§ **EXERCISE DETAILS**: Report how many lines of the entries below contain the word "range", and nothing more.

§ **PROVIDED RECORDS**:
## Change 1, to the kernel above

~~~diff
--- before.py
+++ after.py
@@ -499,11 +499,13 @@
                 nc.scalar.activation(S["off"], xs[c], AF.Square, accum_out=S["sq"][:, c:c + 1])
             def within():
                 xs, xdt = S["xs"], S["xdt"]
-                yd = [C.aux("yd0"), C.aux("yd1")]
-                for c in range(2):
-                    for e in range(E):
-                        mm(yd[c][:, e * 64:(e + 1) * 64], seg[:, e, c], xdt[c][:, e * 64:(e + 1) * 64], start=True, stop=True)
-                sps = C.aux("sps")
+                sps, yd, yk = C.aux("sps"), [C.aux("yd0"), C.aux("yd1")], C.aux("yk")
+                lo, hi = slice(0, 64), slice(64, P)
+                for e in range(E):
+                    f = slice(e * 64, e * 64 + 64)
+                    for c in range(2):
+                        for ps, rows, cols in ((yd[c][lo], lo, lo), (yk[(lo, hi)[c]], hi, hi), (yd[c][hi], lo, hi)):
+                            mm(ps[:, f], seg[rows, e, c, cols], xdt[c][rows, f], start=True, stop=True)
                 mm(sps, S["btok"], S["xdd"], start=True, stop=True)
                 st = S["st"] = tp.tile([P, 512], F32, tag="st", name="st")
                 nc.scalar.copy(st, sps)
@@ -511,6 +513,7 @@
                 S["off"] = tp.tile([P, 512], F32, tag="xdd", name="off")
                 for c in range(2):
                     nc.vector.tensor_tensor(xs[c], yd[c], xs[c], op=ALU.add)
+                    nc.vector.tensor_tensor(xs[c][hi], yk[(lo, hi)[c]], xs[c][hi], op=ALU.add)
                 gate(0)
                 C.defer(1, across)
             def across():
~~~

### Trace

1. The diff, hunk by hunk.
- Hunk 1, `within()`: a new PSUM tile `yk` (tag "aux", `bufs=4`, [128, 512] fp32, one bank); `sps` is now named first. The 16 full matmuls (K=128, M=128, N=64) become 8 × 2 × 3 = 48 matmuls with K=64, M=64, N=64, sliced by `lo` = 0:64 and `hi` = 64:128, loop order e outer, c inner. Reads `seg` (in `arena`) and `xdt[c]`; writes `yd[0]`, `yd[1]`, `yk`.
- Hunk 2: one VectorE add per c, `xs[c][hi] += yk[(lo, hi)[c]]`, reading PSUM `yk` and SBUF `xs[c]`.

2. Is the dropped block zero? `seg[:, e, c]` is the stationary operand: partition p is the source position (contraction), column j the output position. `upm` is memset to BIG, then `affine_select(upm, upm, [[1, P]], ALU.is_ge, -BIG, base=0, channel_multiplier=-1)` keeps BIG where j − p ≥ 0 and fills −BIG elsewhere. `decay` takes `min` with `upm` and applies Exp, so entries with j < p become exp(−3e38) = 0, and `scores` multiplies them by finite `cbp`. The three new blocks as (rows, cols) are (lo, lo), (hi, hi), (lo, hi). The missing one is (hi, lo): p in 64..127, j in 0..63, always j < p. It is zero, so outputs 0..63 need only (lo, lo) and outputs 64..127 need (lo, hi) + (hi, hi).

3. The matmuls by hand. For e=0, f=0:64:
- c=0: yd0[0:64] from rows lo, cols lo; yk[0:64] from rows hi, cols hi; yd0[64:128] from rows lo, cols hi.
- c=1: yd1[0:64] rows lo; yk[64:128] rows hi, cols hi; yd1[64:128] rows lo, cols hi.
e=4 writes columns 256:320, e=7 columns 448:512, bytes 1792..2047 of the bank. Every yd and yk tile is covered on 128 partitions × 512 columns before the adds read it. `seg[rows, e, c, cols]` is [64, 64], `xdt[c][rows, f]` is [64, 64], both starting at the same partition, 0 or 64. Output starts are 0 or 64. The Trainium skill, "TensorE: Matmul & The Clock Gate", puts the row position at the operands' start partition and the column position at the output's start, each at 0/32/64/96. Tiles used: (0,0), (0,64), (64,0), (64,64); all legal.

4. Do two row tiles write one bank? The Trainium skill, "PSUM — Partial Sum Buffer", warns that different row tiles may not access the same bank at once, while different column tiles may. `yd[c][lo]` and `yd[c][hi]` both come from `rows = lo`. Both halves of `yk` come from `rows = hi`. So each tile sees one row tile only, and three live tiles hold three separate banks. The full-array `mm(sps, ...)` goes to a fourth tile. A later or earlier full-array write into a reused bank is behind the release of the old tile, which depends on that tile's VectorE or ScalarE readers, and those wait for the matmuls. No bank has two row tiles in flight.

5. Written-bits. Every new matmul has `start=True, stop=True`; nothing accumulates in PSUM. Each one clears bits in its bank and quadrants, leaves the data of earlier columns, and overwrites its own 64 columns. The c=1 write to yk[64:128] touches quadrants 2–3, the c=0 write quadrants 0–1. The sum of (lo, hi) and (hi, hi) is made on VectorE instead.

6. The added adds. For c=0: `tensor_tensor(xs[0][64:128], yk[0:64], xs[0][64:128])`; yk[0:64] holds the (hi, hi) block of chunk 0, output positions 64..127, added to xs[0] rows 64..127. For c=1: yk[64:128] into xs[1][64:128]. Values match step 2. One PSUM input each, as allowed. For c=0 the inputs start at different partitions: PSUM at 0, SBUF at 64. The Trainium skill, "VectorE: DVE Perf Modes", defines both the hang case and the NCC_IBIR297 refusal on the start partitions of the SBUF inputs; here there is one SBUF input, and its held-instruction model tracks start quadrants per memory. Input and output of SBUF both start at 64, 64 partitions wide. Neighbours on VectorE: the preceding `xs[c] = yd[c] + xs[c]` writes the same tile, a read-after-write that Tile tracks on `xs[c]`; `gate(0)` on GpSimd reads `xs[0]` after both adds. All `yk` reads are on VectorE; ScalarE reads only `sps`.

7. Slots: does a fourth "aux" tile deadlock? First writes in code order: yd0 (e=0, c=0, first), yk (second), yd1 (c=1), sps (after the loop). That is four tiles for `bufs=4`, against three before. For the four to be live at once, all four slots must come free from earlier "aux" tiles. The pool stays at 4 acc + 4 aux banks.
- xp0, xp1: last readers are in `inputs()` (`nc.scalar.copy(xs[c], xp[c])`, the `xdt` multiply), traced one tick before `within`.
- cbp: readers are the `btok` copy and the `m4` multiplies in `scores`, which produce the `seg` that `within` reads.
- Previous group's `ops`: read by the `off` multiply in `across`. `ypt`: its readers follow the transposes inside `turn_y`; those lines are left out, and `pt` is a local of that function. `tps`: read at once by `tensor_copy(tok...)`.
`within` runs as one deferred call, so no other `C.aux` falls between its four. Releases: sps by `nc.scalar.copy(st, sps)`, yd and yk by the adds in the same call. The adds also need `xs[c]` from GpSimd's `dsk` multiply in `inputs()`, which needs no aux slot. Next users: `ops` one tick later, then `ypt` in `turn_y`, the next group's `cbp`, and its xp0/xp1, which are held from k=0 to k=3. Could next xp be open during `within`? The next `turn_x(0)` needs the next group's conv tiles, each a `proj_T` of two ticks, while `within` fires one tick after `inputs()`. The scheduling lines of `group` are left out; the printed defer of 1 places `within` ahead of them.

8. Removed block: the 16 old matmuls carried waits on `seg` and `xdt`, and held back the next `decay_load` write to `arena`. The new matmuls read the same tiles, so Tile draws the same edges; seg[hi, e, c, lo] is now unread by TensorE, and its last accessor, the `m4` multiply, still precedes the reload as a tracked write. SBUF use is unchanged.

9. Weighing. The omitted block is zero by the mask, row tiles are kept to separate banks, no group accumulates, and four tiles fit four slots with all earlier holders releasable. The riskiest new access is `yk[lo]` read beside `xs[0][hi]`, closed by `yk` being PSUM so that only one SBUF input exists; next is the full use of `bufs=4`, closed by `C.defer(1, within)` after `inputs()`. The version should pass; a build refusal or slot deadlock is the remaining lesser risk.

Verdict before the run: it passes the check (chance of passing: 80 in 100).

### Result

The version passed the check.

§ **ANSWER TO THIS EXERCISE**: 5